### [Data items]
--------------------------------------------------

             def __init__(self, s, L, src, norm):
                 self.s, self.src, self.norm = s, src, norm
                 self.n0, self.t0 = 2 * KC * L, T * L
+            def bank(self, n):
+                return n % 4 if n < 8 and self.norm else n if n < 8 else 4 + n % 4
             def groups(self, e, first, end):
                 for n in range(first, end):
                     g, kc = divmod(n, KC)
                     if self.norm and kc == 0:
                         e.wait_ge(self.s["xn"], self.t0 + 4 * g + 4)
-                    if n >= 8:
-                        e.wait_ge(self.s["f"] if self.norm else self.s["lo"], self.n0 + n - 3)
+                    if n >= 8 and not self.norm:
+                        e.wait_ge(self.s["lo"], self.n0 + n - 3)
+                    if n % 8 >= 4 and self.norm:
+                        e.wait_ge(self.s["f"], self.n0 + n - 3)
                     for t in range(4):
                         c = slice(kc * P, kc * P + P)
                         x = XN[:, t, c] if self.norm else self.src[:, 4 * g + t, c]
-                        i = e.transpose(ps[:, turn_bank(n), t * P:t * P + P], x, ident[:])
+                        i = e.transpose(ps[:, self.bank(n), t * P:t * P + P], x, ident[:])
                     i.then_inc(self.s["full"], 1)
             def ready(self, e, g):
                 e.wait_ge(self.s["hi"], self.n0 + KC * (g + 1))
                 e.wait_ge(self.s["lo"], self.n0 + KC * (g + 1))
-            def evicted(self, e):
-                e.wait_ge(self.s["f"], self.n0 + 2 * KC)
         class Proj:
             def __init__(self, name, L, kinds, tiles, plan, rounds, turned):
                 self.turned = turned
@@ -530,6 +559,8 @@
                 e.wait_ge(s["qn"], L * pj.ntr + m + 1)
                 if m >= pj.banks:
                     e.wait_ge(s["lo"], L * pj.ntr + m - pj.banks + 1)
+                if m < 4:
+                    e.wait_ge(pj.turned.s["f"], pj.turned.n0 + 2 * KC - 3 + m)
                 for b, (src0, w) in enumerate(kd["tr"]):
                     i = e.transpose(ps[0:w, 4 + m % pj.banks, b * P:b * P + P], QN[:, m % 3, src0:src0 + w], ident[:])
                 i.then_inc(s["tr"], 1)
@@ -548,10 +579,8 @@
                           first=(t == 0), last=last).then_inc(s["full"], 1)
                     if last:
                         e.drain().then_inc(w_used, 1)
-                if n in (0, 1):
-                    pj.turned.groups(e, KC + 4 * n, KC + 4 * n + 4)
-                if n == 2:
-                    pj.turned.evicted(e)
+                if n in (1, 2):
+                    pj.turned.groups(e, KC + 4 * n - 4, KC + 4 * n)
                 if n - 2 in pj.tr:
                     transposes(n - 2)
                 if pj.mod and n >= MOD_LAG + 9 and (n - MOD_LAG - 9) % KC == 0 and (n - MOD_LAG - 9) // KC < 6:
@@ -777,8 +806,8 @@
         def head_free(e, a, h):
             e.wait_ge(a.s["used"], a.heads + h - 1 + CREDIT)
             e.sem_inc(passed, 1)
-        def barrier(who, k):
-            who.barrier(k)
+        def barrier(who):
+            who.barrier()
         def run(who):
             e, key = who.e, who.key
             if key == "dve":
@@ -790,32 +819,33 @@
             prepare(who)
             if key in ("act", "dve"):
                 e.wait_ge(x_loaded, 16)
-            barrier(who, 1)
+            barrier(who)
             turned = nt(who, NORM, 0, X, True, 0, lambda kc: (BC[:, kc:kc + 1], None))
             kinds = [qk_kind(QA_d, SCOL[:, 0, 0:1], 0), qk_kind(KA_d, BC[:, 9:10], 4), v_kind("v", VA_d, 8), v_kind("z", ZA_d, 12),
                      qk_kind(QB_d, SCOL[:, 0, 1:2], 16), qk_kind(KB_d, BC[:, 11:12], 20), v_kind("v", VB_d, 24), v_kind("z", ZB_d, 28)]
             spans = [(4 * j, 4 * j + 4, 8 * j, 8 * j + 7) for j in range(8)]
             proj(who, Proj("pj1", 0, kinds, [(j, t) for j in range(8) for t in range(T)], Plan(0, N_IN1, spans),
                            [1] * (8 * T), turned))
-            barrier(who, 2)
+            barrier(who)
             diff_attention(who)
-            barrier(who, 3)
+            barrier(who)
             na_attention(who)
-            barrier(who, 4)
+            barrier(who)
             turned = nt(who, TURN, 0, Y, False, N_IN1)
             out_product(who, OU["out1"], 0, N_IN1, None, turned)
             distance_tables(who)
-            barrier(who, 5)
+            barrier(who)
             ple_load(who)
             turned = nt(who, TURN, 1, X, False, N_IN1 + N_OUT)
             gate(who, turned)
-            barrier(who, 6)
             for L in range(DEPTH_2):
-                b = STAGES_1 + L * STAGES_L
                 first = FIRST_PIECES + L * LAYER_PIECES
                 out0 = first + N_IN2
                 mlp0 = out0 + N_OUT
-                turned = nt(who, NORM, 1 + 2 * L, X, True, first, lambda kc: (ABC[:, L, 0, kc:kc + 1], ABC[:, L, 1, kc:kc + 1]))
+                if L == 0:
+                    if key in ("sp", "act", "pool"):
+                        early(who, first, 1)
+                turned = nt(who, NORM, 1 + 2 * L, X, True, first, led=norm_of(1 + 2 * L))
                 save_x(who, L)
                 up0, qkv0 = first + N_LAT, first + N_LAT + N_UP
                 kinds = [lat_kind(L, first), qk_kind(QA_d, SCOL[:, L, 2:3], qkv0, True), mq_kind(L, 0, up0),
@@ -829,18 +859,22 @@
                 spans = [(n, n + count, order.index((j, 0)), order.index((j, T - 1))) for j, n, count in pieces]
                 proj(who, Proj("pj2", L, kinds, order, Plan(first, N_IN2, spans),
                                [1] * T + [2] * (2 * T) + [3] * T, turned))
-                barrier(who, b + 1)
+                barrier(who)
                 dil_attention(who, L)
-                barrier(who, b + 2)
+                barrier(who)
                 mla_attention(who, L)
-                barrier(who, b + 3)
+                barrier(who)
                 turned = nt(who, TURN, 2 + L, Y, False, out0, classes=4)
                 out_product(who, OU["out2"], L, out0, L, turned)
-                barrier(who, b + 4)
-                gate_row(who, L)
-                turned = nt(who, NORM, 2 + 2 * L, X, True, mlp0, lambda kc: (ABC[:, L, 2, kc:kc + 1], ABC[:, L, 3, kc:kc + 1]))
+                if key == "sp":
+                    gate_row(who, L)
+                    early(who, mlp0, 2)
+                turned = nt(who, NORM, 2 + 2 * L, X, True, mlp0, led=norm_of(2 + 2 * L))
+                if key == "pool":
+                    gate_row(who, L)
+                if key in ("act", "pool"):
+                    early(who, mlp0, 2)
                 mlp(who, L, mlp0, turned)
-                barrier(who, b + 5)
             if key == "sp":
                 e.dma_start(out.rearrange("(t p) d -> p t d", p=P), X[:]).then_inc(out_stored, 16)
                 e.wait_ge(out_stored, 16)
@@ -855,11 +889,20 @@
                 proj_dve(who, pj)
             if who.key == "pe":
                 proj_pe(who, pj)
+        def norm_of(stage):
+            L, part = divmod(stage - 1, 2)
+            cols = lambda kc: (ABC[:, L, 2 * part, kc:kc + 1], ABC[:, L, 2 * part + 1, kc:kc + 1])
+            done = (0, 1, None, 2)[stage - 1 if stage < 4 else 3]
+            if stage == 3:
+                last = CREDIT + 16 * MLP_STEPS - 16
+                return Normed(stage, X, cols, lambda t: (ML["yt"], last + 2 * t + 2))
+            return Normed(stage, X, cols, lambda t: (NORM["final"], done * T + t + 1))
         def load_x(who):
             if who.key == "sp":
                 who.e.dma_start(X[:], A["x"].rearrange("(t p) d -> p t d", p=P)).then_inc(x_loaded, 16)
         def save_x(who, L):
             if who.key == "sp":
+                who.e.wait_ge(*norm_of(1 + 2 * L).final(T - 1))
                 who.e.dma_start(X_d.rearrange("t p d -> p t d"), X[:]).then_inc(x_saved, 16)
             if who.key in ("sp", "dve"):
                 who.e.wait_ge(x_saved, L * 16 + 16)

--------------------------------------------------

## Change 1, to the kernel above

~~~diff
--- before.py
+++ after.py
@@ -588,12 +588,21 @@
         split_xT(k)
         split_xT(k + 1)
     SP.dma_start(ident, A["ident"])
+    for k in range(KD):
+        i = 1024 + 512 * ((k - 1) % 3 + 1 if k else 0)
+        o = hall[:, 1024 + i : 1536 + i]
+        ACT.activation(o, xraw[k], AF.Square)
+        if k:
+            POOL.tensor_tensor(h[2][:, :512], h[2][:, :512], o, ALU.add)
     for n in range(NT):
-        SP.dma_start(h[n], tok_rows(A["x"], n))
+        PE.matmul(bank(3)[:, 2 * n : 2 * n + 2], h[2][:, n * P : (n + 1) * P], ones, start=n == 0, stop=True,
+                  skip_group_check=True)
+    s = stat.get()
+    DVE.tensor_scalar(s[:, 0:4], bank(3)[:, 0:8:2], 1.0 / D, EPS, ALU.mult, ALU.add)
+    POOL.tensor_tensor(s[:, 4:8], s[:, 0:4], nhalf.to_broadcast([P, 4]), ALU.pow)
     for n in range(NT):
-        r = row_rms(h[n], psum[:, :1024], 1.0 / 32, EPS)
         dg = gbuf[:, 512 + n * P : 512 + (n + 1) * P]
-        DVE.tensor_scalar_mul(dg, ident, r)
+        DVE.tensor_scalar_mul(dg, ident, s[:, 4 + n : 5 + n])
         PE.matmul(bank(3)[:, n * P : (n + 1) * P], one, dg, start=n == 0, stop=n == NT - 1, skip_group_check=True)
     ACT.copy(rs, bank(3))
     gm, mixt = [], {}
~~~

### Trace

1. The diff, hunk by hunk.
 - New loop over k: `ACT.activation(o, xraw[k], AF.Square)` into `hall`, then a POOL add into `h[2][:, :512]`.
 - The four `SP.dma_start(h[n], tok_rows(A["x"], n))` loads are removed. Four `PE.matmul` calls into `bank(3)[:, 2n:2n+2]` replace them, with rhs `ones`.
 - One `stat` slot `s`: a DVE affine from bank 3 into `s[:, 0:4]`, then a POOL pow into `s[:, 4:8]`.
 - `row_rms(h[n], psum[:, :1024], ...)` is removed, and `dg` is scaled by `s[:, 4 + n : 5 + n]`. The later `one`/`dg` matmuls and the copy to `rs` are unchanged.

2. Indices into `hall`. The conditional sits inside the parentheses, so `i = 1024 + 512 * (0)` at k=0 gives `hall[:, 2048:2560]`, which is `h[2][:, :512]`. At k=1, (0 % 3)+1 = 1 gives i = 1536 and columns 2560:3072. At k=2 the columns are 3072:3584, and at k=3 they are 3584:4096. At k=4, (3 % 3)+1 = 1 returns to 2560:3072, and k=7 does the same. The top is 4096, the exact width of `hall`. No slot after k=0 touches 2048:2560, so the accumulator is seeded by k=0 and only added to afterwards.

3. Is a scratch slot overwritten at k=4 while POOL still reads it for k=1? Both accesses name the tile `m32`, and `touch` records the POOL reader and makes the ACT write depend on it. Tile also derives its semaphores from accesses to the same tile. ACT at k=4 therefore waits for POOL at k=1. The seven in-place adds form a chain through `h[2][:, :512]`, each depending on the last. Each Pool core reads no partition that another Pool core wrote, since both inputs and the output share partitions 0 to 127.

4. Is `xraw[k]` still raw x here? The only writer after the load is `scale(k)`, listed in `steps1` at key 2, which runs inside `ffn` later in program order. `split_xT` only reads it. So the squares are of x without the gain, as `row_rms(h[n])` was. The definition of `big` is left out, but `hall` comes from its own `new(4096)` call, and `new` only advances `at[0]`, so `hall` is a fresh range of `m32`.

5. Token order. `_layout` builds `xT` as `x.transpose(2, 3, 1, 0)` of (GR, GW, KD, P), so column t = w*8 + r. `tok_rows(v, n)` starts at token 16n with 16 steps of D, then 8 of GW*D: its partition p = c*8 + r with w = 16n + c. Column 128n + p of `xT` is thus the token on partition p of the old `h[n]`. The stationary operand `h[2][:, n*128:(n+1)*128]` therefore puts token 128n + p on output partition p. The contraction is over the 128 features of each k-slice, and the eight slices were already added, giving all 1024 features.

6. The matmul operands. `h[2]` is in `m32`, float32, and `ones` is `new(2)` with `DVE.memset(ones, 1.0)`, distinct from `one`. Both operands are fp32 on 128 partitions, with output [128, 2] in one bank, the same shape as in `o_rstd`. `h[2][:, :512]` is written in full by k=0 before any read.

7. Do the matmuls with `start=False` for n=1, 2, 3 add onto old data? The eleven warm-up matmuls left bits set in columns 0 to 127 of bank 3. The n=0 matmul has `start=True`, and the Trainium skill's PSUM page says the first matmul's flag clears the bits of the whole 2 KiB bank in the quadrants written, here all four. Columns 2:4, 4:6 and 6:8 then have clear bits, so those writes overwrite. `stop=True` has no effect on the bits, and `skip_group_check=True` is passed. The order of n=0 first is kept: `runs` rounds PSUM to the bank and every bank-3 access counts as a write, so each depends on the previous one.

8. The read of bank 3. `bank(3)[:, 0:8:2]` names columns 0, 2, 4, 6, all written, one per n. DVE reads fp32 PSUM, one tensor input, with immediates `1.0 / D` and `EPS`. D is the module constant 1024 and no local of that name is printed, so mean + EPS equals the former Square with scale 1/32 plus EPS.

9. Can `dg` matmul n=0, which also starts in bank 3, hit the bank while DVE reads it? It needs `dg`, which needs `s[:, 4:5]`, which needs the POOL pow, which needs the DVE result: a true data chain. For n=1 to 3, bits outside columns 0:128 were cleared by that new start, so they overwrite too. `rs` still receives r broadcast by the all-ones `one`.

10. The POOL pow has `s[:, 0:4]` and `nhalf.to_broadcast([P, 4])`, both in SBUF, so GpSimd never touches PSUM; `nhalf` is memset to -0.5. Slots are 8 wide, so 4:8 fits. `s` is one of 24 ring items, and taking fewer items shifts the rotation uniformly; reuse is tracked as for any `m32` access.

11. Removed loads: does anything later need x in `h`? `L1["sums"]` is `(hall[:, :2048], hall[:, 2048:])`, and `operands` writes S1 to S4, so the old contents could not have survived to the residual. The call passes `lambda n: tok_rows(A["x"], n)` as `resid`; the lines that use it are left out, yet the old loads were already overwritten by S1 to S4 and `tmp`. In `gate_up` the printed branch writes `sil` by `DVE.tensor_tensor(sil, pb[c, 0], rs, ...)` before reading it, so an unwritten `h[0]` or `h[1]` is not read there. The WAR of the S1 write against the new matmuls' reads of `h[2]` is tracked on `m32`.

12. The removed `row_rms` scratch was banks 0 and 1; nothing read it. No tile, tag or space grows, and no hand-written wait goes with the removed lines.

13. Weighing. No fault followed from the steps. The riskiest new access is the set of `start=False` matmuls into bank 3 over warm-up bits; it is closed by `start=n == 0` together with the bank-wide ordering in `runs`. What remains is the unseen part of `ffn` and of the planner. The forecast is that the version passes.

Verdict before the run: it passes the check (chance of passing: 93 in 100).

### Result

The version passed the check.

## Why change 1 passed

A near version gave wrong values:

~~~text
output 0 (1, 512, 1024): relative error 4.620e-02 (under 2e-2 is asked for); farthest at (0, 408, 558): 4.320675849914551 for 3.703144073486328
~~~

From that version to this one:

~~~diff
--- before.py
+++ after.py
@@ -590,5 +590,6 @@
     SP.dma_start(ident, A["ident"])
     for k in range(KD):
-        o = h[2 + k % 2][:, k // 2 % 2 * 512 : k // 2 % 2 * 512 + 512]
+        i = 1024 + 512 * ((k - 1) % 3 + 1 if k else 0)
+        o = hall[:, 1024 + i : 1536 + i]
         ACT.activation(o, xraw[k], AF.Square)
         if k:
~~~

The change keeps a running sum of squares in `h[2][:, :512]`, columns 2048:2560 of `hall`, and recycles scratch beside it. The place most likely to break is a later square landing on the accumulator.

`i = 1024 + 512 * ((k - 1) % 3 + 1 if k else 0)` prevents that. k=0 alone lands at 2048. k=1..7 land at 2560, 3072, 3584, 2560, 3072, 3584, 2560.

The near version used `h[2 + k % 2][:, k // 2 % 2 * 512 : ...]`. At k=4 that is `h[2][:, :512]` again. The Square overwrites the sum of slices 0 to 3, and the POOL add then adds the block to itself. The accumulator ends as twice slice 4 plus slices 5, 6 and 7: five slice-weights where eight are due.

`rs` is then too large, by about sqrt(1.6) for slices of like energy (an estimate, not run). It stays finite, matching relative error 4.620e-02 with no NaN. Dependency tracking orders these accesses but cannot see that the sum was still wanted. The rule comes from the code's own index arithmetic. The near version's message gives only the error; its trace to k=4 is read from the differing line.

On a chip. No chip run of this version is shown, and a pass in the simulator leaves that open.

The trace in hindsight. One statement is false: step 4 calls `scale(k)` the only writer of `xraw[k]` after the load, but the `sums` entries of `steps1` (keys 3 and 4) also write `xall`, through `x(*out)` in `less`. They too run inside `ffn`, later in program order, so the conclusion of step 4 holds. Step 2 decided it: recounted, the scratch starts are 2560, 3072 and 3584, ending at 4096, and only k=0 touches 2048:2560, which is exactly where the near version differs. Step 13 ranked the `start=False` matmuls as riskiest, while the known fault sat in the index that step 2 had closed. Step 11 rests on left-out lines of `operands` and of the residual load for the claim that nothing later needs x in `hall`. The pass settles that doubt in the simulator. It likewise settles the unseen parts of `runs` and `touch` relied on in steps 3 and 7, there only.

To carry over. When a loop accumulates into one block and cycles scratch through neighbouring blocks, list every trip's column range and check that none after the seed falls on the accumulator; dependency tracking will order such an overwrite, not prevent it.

--------------------------------------------------

### [TASK INSTRUCTIONS]
Look above for the line holding "self.n0 + 2 * KC)". Print it and every line after it, exactly, through the line holding "for b, (src0, w)".

### [TASK RESPONSE]
-                e.wait_ge(self.s["f"], self.n0 + 2 * KC)
         class Proj:
             def __init__(self, name, L, kinds, tiles, plan, rounds, turned):
                 self.turned = turned
@@ -530,6 +559,8 @@
                 e.wait_ge(s["qn"], L * pj.ntr + m + 1)
                 if m >= pj.banks:
                     e.wait_ge(s["lo"], L * pj.ntr + m - pj.banks + 1)
+                if m < 4:
+                    e.wait_ge(pj.turned.s["f"], pj.turned.n0 + 2 * KC - 3 + m)
                 for b, (src0, w) in enumerate(kd["tr"]):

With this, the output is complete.